━━ Records supplied ━━

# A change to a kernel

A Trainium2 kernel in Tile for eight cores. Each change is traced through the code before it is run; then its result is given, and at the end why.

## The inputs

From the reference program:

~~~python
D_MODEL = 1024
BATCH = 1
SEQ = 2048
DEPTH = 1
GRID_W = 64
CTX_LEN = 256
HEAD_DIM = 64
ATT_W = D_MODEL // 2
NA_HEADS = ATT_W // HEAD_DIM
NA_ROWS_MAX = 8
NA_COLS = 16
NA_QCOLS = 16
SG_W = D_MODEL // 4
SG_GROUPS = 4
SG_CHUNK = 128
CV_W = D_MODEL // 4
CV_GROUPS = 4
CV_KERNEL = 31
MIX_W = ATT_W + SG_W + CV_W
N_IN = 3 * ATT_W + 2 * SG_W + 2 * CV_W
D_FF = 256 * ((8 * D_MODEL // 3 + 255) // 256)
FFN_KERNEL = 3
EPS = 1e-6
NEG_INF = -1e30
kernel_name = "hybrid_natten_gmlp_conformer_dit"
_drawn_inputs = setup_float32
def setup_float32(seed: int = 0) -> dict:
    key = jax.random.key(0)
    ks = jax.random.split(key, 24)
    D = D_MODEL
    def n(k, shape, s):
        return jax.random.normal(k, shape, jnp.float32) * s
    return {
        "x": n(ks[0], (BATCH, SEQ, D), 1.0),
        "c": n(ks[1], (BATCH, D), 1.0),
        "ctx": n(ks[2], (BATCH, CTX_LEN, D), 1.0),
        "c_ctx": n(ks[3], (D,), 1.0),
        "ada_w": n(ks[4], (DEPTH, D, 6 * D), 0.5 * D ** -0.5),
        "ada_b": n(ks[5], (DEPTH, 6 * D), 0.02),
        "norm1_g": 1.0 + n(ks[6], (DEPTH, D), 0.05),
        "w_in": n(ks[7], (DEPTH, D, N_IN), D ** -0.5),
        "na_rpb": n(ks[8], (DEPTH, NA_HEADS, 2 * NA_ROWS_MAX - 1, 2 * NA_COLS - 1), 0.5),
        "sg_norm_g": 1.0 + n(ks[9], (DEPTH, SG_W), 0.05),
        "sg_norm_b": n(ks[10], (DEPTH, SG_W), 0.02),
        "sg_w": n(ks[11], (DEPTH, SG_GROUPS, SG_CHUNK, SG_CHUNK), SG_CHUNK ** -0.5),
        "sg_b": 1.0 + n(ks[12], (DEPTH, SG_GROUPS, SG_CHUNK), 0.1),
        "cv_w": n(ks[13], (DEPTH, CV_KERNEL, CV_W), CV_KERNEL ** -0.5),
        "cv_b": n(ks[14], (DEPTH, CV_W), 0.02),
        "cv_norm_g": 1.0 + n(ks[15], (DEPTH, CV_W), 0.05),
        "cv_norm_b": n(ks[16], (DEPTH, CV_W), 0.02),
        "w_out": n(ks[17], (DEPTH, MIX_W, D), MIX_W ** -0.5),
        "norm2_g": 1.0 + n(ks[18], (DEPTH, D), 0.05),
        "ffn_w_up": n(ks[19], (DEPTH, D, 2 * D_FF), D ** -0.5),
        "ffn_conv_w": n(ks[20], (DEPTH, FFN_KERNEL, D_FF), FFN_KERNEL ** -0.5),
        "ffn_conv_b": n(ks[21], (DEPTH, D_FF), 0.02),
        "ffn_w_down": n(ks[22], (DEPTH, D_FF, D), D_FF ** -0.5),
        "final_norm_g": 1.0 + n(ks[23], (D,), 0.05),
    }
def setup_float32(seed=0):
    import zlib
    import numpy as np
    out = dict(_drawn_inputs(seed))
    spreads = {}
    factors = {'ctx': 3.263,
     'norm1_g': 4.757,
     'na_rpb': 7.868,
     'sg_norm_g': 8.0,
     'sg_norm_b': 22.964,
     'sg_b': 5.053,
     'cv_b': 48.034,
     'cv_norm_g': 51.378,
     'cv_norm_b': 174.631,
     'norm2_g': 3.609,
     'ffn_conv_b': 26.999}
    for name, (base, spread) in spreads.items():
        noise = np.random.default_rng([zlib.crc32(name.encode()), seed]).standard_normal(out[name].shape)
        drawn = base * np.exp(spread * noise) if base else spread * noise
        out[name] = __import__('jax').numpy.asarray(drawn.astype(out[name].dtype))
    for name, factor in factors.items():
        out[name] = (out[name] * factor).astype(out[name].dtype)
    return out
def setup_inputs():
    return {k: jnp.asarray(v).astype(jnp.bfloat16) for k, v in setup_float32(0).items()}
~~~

━━━

Going down the listing above, begin printing at the line with "out = dict(_drawn_inputs(seed))" and finish with the line with "for name, (base, spread)", exactly as they appear.

    out = dict(_drawn_inputs(seed))
    spreads = {}
    factors = {'ctx': 3.263,
     'norm1_g': 4.757,
     'na_rpb': 7.868,
     'sg_norm_g': 8.0,
     'sg_norm_b': 22.964,
     'sg_b': 5.053,
     'cv_b': 48.034,
     'cv_norm_g': 51.378,
     'cv_norm_b': 174.631,
     'norm2_g': 3.609,
     'ffn_conv_b': 26.999}
    for name, (base, spread) in spreads.items():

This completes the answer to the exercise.